▸ **WHAT TO DO**
Tally up the lines below that contain the word "into" and give the total alone.

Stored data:
- - -

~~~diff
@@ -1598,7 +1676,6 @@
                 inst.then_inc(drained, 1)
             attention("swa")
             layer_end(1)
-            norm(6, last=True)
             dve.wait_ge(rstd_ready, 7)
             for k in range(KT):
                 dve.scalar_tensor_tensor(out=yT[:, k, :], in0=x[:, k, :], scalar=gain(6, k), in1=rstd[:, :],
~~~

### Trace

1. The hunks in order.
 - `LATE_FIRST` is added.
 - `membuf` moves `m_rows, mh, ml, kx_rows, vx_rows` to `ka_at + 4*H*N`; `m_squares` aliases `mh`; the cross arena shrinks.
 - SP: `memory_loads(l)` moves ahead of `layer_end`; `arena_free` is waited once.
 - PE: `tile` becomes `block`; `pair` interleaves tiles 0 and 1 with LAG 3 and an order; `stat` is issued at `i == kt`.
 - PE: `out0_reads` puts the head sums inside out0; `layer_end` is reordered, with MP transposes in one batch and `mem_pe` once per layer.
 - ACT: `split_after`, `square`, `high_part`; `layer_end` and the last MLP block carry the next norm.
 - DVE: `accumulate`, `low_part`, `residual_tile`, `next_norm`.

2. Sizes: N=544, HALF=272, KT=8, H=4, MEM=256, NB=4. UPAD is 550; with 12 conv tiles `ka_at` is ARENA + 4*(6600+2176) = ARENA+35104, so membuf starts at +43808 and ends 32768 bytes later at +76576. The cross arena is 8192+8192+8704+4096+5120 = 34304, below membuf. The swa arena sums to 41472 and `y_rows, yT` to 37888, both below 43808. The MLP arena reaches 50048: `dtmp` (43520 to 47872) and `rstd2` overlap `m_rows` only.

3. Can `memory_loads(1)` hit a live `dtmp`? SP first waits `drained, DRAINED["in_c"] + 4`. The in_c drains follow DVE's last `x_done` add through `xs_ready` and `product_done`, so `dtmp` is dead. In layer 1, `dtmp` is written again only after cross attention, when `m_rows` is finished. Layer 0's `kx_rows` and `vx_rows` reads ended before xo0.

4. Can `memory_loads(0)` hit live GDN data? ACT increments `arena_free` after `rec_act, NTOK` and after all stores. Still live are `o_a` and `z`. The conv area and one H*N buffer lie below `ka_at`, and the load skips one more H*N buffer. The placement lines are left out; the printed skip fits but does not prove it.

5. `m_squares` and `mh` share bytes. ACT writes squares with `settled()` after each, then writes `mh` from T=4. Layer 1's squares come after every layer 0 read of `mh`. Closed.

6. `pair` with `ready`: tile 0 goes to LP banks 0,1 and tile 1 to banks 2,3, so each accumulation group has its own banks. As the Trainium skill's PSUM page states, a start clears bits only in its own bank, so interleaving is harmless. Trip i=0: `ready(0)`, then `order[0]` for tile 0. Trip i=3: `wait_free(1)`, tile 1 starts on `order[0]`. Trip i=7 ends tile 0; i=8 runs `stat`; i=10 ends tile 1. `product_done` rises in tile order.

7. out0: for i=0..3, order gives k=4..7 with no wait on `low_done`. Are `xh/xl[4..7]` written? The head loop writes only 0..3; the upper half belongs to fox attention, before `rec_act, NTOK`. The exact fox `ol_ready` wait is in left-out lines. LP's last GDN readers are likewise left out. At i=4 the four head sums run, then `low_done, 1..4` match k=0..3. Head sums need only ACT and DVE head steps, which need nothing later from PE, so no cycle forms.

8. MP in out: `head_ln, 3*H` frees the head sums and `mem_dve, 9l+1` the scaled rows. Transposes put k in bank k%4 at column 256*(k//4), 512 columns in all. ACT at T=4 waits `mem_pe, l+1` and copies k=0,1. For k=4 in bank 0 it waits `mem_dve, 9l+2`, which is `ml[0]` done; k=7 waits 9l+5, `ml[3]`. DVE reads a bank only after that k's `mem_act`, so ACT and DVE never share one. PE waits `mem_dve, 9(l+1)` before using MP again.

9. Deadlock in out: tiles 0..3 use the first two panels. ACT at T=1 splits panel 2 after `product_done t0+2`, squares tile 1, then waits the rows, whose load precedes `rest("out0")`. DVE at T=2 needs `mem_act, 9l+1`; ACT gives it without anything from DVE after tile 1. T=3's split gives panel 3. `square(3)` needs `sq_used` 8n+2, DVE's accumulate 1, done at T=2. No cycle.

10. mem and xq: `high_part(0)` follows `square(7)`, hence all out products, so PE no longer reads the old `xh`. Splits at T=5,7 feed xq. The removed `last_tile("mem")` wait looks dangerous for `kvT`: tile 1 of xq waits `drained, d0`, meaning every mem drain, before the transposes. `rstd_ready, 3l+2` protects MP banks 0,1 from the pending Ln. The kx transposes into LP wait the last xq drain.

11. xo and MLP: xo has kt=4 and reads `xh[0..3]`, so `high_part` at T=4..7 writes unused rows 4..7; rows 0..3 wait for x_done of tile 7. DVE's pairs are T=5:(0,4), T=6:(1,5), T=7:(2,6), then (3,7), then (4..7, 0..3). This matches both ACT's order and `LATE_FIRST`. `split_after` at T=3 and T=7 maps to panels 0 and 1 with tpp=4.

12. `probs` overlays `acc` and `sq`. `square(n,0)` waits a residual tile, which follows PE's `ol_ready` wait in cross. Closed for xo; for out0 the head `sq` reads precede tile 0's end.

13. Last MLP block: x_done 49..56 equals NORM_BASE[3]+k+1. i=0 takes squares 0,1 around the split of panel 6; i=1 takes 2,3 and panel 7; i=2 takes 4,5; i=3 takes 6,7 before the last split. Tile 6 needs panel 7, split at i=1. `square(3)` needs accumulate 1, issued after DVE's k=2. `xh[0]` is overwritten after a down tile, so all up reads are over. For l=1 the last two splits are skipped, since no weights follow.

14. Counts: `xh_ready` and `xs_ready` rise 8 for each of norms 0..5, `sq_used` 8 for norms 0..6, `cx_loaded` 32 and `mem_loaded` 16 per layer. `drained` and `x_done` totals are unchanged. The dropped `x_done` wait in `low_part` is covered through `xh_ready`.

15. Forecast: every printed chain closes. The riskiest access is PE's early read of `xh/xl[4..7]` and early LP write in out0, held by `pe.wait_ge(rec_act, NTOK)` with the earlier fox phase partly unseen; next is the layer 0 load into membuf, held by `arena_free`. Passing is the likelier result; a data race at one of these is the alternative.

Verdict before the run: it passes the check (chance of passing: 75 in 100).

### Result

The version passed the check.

- - -

▸ **TASK RESULT**
2